> [Dataset records]
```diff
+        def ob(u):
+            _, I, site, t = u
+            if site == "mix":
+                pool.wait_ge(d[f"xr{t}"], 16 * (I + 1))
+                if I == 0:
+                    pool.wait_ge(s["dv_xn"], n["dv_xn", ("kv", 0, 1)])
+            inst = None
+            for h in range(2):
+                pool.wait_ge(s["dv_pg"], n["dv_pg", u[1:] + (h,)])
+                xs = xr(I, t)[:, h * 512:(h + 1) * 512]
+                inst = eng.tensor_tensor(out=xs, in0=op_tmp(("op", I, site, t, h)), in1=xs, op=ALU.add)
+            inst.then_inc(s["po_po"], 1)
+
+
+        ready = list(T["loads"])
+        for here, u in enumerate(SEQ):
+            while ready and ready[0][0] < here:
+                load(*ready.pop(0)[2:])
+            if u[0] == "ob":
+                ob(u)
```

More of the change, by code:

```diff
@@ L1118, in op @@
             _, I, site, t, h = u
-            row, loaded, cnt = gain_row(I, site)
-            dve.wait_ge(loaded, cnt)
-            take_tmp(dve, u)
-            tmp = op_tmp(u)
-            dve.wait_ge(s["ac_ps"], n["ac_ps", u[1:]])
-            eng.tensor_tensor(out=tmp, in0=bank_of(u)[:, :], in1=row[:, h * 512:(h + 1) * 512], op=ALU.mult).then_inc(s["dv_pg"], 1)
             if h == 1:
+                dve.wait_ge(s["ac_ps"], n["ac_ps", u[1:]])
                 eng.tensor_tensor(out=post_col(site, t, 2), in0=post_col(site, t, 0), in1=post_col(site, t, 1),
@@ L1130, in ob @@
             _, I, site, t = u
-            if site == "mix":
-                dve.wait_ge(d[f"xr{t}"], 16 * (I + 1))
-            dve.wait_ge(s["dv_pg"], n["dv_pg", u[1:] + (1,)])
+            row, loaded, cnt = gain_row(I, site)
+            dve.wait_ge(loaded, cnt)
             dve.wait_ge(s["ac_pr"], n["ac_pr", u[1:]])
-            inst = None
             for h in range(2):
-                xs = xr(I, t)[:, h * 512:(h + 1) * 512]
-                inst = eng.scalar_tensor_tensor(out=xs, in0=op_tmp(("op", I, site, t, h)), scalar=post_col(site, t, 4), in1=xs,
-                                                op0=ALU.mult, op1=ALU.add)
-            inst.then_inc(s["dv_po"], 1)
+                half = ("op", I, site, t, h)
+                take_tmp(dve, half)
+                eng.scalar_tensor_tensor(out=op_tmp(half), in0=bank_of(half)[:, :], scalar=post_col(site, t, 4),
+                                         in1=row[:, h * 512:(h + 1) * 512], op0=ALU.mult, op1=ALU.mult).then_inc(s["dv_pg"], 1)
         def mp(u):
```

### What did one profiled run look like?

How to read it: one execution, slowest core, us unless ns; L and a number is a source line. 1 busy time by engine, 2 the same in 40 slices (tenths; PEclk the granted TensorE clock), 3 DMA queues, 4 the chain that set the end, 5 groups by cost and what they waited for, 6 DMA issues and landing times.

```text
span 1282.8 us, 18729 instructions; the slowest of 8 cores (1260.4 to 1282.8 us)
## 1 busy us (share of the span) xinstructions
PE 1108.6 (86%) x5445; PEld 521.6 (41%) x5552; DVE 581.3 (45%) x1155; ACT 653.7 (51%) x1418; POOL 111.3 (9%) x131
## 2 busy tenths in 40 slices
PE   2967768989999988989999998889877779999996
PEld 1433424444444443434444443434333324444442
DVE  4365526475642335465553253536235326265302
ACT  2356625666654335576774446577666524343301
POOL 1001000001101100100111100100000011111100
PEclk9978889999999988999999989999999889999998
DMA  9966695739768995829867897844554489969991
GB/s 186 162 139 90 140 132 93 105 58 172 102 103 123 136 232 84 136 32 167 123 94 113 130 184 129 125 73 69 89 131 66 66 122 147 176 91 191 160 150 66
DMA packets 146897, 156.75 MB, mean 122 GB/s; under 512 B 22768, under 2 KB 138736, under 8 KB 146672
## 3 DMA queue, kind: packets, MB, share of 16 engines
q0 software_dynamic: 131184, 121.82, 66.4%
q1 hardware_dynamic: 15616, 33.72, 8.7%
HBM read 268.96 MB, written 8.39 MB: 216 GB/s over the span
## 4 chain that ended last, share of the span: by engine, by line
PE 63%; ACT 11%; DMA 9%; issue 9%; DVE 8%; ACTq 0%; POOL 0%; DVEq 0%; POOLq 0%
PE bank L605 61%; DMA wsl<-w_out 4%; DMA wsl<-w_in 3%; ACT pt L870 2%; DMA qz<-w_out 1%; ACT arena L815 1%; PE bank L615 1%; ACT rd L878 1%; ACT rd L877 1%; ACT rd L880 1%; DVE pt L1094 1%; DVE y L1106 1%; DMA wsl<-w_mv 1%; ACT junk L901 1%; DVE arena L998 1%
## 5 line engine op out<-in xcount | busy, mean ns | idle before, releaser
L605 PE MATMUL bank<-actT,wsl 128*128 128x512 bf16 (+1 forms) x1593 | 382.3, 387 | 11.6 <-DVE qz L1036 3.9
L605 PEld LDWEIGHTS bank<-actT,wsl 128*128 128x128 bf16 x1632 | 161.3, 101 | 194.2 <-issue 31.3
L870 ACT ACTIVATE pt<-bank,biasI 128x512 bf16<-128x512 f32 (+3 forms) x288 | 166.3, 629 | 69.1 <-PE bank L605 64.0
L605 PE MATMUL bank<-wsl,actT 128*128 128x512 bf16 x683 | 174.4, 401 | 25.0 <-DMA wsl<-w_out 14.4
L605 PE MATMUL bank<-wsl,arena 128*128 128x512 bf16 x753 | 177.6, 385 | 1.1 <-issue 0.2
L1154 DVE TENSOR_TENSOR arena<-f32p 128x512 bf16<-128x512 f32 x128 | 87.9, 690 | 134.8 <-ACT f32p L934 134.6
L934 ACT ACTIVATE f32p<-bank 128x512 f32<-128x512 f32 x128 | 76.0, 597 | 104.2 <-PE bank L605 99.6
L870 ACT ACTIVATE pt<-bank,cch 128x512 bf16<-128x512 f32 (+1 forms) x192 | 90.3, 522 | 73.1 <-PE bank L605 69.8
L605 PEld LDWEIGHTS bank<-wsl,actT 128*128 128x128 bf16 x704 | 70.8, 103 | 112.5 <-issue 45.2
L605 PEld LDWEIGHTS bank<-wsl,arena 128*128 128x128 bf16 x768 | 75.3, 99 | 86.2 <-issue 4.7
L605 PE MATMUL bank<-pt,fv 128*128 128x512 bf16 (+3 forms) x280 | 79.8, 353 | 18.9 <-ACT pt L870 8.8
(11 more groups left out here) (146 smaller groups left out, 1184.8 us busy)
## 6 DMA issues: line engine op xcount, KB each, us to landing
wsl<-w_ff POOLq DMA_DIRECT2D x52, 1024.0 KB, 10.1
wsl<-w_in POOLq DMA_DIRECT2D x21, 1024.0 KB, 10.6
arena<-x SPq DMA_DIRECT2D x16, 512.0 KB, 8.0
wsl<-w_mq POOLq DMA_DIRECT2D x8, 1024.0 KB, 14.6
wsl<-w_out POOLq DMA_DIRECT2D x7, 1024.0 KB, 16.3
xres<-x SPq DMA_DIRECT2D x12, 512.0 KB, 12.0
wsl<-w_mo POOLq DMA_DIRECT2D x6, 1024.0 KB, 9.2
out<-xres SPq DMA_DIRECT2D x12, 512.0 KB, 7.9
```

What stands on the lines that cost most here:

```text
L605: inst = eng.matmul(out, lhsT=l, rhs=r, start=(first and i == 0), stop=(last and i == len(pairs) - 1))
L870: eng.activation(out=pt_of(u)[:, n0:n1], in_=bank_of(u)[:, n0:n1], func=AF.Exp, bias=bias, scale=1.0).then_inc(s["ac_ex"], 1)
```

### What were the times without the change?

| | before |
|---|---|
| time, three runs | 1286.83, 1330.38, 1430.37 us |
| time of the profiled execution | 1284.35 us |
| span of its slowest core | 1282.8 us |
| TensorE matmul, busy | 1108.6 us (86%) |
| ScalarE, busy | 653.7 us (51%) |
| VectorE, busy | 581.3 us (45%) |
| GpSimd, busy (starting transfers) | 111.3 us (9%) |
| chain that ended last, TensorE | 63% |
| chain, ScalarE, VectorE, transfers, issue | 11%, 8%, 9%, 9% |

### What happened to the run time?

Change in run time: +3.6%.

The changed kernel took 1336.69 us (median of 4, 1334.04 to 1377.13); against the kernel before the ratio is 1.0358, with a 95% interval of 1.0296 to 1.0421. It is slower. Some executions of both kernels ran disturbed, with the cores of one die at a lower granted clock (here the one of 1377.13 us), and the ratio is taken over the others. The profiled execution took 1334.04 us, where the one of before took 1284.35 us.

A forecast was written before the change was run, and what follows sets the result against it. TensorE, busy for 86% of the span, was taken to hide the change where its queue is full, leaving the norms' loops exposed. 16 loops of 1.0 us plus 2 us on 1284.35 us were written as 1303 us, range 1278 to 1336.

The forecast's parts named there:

> [Task to carry out] Copy each line above that contains the word "loaded".

> [Solved problem]
-            row, loaded, cnt = gain_row(I, site)
-            dve.wait_ge(loaded, cnt)
+            row, loaded, cnt = gain_row(I, site)
+            dve.wait_ge(loaded, cnt)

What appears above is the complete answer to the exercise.